**Exercise brief:**
In the records that follow, find the line with "55 (and 4 of half size) |"; from there, retype every line exactly through the line with "- 25 us won", which also belongs to the answer.

**Raw data:**
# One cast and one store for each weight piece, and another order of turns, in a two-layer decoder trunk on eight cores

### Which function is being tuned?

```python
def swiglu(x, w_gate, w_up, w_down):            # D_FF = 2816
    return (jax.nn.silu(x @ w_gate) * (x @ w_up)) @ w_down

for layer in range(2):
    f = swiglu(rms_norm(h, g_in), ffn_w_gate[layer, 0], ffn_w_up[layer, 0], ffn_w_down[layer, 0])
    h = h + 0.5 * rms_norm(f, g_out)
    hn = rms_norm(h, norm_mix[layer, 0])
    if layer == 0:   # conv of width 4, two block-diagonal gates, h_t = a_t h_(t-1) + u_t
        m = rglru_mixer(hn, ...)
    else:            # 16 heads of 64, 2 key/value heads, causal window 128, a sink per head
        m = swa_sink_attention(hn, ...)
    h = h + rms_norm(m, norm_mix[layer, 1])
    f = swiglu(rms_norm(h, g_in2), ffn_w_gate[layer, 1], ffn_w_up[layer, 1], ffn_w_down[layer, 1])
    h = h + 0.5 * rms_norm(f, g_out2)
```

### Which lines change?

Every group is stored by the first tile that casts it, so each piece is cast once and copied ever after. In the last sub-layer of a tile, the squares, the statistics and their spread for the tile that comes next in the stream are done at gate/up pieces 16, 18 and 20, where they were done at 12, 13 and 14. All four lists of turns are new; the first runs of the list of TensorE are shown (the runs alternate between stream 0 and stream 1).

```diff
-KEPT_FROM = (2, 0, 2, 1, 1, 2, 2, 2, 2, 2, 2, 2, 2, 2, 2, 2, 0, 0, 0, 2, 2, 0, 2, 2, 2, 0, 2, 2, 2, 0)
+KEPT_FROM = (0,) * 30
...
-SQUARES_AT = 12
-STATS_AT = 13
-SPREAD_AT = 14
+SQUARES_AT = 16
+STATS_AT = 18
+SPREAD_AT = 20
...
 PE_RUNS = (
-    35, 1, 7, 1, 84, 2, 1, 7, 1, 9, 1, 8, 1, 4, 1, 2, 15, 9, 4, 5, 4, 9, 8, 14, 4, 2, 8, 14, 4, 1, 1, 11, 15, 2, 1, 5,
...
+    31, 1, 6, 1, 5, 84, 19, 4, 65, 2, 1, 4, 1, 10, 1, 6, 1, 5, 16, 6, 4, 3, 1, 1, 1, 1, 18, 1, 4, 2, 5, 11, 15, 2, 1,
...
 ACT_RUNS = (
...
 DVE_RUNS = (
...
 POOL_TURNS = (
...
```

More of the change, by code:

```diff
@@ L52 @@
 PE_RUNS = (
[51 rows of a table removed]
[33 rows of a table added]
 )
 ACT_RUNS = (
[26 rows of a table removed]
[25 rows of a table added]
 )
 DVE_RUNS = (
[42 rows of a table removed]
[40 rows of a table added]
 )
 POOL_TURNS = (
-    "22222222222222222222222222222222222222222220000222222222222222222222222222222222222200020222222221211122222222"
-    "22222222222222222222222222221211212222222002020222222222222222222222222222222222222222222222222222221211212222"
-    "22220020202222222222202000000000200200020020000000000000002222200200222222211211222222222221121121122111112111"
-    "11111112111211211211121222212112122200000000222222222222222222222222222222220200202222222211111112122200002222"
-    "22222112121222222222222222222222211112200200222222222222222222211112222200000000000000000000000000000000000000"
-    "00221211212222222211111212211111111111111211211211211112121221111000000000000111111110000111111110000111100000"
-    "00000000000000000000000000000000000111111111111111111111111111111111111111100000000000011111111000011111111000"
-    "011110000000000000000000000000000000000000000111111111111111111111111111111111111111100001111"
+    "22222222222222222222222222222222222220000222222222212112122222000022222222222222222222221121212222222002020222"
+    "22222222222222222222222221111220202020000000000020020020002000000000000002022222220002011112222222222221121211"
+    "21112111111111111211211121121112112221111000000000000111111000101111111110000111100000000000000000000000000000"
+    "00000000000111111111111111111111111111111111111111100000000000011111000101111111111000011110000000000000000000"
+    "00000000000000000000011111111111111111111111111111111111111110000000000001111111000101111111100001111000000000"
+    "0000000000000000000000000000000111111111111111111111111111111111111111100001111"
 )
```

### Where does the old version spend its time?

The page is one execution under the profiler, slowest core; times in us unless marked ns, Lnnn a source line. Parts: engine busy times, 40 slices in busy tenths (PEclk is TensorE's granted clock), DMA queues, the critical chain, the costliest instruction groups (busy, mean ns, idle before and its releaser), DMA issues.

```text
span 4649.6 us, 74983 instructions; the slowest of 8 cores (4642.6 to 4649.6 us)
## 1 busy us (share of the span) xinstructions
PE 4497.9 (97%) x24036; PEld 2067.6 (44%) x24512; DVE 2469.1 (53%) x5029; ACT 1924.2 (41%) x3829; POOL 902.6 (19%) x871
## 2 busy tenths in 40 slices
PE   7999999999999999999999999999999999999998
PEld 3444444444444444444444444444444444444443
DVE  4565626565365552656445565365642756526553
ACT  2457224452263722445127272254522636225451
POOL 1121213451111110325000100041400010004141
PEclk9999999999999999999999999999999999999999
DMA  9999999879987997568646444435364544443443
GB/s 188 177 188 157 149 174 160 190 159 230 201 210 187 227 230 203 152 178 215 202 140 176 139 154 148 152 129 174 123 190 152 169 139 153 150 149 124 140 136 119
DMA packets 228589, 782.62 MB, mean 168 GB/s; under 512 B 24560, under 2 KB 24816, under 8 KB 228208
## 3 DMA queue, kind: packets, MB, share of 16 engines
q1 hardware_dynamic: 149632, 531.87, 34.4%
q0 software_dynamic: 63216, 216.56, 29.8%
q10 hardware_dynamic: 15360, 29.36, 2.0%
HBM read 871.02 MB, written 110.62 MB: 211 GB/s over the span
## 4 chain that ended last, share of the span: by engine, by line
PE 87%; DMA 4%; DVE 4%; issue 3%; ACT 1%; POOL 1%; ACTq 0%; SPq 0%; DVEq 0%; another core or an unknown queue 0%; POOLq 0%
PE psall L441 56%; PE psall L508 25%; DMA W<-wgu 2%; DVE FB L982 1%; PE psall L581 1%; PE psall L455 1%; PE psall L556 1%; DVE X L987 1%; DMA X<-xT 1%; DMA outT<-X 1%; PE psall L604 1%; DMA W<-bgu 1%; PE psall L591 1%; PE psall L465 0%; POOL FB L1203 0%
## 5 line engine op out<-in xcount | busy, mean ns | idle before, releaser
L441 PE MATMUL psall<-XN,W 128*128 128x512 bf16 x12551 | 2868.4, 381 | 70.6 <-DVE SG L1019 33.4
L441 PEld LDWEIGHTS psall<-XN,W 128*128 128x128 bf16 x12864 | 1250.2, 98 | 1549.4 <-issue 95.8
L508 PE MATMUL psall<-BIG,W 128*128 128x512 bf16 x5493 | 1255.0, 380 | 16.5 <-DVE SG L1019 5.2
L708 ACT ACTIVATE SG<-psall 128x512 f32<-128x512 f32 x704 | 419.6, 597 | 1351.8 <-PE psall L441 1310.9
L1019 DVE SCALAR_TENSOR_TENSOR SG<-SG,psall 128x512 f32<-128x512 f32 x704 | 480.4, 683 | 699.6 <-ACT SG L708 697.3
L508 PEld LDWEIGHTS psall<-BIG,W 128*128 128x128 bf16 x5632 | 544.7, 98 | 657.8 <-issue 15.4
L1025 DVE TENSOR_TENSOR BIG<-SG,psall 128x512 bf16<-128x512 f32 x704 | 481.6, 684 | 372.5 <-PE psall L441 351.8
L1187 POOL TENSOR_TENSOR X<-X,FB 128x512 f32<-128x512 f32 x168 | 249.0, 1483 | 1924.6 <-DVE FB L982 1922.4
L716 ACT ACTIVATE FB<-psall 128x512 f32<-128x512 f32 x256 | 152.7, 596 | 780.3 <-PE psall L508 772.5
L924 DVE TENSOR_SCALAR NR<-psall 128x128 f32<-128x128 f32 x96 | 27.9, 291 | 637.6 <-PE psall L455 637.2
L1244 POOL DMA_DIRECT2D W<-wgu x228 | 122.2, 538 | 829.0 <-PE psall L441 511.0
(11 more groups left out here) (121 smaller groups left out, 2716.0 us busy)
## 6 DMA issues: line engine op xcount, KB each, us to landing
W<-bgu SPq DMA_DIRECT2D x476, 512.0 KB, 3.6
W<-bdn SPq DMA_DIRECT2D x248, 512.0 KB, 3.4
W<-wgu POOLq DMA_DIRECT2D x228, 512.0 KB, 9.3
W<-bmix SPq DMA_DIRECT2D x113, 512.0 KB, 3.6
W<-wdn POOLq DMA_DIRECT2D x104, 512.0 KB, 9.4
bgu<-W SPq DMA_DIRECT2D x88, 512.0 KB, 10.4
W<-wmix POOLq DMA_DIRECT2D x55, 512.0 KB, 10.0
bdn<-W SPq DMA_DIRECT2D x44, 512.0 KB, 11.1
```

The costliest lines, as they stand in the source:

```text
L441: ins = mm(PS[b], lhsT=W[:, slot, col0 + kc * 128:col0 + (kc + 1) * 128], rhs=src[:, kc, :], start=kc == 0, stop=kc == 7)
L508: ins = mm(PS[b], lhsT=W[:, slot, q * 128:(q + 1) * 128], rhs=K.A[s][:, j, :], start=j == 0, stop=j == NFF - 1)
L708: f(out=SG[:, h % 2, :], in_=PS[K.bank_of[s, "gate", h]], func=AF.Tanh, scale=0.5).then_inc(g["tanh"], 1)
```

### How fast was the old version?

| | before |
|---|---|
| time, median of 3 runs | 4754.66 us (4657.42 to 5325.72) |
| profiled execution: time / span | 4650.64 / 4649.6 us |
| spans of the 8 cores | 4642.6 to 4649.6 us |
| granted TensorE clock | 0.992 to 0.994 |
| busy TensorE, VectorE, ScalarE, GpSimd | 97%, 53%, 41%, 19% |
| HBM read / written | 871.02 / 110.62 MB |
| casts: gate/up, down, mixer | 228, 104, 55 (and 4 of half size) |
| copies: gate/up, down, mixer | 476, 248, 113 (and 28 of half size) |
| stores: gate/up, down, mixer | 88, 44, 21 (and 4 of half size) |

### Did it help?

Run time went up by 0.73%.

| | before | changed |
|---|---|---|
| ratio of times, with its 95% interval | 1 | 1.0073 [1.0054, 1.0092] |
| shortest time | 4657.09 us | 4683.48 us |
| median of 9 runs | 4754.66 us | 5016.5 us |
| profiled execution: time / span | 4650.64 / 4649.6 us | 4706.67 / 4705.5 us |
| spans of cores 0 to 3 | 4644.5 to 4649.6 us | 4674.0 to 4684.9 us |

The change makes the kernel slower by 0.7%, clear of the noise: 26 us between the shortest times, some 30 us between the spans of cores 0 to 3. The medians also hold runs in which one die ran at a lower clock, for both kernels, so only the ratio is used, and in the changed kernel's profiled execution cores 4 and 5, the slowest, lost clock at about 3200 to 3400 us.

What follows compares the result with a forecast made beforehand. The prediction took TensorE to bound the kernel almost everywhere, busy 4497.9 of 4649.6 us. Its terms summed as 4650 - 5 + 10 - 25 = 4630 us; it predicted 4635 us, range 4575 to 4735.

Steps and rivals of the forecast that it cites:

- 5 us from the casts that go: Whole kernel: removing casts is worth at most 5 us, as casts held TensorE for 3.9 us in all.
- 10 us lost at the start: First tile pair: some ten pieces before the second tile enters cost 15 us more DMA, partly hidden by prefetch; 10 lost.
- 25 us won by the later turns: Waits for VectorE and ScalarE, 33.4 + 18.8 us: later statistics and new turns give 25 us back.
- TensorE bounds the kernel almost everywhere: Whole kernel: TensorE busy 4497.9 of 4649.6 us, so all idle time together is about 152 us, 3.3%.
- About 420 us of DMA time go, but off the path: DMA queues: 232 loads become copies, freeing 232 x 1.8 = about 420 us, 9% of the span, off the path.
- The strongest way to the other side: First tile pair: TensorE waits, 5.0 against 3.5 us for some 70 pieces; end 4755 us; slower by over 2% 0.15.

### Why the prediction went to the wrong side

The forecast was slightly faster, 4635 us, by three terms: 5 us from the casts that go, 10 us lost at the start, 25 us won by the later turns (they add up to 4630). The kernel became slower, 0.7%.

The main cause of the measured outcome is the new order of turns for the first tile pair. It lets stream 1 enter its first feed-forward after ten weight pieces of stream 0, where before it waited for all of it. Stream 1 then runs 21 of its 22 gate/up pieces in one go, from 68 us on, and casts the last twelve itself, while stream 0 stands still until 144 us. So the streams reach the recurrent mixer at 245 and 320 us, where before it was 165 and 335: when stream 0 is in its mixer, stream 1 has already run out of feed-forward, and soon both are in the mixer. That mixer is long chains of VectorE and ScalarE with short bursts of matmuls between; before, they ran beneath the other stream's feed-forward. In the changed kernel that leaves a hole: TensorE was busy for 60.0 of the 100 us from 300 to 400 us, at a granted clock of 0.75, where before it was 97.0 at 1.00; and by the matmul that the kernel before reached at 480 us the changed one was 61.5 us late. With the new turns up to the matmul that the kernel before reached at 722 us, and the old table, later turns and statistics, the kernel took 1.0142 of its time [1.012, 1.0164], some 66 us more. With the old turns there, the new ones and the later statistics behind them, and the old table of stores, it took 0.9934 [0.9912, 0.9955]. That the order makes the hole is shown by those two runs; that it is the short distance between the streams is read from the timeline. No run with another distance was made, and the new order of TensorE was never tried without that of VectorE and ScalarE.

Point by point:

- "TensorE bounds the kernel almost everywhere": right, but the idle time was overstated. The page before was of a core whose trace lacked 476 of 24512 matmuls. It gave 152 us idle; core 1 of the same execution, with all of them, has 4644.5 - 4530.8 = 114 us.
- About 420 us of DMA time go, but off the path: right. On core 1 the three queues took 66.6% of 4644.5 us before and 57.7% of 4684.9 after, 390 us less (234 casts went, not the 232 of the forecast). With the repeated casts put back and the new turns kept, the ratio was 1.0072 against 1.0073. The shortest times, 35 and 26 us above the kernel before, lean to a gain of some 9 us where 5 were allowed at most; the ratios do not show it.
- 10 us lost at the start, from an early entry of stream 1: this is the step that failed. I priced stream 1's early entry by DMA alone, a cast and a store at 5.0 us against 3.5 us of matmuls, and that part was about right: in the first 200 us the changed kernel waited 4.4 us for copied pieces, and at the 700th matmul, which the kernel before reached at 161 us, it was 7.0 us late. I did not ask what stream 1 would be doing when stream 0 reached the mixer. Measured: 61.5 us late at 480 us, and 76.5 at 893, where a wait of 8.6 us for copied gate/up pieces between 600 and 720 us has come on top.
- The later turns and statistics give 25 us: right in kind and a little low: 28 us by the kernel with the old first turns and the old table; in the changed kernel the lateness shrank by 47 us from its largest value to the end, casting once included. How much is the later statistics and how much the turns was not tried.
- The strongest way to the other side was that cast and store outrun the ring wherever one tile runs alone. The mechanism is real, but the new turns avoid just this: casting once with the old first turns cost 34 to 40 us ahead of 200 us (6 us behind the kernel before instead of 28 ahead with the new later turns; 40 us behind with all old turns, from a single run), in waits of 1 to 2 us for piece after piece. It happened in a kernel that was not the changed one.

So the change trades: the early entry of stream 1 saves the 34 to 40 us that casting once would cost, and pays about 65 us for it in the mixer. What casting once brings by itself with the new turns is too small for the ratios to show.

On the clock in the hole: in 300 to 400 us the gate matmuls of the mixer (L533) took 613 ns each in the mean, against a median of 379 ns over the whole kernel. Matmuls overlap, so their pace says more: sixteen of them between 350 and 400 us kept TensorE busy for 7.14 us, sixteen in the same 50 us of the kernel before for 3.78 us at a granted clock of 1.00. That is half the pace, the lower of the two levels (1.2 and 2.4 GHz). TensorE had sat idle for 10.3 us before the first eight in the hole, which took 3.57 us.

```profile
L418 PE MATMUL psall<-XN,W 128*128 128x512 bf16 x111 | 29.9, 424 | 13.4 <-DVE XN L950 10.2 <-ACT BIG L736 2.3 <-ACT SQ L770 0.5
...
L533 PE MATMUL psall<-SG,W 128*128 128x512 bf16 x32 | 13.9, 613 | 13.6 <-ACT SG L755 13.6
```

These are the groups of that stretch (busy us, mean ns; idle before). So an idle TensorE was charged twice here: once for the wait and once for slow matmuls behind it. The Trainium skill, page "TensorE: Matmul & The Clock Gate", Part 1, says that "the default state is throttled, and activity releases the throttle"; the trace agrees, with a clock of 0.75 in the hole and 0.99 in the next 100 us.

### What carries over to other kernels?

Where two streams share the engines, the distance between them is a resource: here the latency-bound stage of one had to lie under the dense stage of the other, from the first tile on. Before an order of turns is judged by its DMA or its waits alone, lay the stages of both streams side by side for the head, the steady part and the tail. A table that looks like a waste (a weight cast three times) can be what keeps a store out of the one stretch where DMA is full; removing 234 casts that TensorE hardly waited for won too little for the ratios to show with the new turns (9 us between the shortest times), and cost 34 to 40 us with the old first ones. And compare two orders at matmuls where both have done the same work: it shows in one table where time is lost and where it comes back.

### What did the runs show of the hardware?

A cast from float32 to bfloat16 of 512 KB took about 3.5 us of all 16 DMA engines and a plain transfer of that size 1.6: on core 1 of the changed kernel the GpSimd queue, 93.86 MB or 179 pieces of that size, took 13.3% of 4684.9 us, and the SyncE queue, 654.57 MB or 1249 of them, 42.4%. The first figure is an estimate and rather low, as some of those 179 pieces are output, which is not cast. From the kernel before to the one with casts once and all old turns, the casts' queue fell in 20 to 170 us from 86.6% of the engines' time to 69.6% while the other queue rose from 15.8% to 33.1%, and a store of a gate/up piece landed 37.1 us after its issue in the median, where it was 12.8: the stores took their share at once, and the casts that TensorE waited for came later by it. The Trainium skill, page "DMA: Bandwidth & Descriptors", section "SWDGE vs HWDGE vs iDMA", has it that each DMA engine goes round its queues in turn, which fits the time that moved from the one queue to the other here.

**Reply:**
| casts: gate/up, down, mixer | 228, 104, 55 (and 4 of half size) |
| copies: gate/up, down, mixer | 476, 248, 113 (and 28 of half size) |
| stores: gate/up, down, mixer | 88, 44, 21 (and 4 of half size) |

### Did it help?

Run time went up by 0.73%.

| | before | changed |
|---|---|---|
| ratio of times, with its 95% interval | 1 | 1.0073 [1.0054, 1.0092] |
| shortest time | 4657.09 us | 4683.48 us |
| median of 9 runs | 4754.66 us | 5016.5 us |
| profiled execution: time / span | 4650.64 / 4649.6 us | 4706.67 / 4705.5 us |
| spans of cores 0 to 3 | 4644.5 to 4649.6 us | 4674.0 to 4684.9 us |

The change makes the kernel slower by 0.7%, clear of the noise: 26 us between the shortest times, some 30 us between the spans of cores 0 to 3. The medians also hold runs in which one die ran at a lower clock, for both kernels, so only the ratio is used, and in the changed kernel's profiled execution cores 4 and 5, the slowest, lost clock at about 3200 to 3400 us.

What follows compares the result with a forecast made beforehand. The prediction took TensorE to bound the kernel almost everywhere, busy 4497.9 of 4649.6 us. Its terms summed as 4650 - 5 + 10 - 25 = 4630 us; it predicted 4635 us, range 4575 to 4735.

Steps and rivals of the forecast that it cites:

- 5 us from the casts that go: Whole kernel: removing casts is worth at most 5 us, as casts held TensorE for 3.9 us in all.
- 10 us lost at the start: First tile pair: some ten pieces before the second tile enters cost 15 us more DMA, partly hidden by prefetch; 10 lost.
- 25 us won by the later turns: Waits for VectorE and ScalarE, 33.4 + 18.8 us: later statistics and new turns give 25 us back.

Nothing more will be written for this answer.